- YOUR TASK: Return each line of the entries that holds the string "STAT".

- SOURCE DATA:
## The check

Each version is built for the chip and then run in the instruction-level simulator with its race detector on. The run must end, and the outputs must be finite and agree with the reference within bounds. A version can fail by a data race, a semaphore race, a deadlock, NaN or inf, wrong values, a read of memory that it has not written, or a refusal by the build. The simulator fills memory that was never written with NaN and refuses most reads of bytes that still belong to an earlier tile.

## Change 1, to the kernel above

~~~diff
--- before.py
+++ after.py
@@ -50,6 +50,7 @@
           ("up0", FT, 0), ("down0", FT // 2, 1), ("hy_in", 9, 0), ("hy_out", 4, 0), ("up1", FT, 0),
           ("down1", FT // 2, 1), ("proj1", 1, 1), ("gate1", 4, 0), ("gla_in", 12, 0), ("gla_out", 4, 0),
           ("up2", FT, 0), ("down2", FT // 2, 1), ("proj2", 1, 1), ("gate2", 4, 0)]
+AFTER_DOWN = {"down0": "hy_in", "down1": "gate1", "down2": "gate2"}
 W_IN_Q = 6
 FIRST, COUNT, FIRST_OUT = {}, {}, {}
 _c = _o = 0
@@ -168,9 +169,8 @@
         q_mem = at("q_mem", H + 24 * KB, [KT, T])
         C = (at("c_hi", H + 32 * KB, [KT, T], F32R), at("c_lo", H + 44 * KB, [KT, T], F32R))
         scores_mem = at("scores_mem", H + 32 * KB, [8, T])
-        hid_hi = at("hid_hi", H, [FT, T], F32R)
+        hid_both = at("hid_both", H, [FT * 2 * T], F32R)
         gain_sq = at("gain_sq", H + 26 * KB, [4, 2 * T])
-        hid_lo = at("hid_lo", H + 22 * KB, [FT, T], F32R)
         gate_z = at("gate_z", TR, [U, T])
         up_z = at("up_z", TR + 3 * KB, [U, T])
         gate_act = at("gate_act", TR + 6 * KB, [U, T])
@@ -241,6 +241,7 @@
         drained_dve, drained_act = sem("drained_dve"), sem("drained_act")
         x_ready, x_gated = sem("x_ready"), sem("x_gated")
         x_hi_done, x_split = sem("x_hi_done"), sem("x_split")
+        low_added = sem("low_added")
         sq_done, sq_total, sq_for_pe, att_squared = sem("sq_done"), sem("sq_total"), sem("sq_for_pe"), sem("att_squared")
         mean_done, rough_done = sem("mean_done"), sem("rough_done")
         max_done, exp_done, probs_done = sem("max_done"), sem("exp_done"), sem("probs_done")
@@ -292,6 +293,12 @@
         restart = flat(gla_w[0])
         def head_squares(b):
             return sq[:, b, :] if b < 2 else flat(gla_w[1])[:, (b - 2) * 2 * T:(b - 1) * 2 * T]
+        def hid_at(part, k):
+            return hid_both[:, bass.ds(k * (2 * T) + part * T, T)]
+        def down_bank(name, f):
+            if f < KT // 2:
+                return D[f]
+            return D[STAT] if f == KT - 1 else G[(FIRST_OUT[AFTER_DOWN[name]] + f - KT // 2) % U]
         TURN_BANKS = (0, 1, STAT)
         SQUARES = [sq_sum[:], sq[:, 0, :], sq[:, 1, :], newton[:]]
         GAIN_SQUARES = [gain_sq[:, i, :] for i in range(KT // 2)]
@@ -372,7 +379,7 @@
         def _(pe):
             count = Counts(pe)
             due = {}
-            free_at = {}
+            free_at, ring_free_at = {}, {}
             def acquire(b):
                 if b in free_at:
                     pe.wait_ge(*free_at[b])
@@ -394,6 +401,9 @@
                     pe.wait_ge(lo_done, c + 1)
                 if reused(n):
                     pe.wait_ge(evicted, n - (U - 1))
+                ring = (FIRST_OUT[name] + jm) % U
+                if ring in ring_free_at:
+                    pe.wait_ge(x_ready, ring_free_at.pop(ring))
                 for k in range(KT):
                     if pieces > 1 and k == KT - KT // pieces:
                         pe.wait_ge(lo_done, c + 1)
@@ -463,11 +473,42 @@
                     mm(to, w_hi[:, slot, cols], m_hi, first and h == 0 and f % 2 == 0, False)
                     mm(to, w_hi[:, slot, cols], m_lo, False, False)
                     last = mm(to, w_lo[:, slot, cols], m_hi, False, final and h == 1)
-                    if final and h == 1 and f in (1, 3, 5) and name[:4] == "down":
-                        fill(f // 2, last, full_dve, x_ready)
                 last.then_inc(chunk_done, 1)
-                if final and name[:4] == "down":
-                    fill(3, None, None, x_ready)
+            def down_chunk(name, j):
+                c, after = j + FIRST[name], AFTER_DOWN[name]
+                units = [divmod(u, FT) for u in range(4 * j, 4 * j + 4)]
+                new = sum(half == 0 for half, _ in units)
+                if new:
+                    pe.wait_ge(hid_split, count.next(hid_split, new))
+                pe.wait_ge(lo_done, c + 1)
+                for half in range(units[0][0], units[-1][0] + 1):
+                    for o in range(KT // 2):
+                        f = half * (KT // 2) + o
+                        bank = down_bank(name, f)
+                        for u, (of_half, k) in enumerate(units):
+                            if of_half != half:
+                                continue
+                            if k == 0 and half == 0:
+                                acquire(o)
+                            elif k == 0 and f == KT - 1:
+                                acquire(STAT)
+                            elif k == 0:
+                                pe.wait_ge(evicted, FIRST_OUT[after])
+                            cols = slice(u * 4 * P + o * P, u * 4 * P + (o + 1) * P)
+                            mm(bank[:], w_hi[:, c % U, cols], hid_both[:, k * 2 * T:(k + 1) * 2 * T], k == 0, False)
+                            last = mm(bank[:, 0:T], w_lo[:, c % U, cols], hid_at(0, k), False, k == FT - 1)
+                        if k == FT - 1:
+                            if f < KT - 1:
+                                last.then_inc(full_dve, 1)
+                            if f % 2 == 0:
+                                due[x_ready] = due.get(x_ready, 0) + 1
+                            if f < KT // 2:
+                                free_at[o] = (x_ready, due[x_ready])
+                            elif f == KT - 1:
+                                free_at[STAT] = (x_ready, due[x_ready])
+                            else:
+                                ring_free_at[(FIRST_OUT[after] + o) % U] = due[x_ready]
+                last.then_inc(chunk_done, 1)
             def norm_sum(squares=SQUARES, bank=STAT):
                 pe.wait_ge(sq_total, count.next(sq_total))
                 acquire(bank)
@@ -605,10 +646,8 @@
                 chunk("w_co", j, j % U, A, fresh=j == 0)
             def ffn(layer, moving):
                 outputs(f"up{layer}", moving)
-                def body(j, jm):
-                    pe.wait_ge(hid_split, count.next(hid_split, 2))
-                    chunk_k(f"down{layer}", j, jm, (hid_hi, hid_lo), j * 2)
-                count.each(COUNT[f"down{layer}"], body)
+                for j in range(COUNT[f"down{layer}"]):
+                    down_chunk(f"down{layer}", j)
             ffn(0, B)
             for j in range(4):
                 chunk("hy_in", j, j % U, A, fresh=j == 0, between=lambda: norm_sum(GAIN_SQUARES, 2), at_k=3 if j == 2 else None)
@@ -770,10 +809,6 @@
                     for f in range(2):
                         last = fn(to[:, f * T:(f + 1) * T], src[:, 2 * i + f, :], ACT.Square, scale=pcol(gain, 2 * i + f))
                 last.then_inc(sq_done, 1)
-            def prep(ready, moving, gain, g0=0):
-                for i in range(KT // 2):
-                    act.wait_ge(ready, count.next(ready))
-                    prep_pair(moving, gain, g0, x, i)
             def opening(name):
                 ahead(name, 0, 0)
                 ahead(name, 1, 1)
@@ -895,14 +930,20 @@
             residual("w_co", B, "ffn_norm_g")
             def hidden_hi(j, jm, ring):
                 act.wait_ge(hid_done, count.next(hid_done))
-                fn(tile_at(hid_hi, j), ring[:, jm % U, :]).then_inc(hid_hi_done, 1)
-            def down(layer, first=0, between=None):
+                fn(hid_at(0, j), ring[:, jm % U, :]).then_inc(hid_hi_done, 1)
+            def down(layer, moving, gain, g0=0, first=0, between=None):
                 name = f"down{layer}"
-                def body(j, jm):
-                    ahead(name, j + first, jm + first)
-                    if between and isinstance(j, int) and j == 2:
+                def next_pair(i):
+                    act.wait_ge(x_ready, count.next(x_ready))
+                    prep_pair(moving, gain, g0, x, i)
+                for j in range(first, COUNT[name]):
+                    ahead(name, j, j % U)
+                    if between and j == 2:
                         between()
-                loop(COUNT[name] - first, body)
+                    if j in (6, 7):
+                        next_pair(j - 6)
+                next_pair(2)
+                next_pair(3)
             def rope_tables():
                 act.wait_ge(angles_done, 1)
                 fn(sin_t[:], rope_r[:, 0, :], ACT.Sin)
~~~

- RESULT:
+            return D[STAT] if f == KT - 1 else G[(FIRST_OUT[AFTER_DOWN[name]] + f - KT // 2) % U]
         TURN_BANKS = (0, 1, STAT)
+                                acquire(STAT)
+                                free_at[STAT] = (x_ready, due[x_ready])
             def norm_sum(squares=SQUARES, bank=STAT):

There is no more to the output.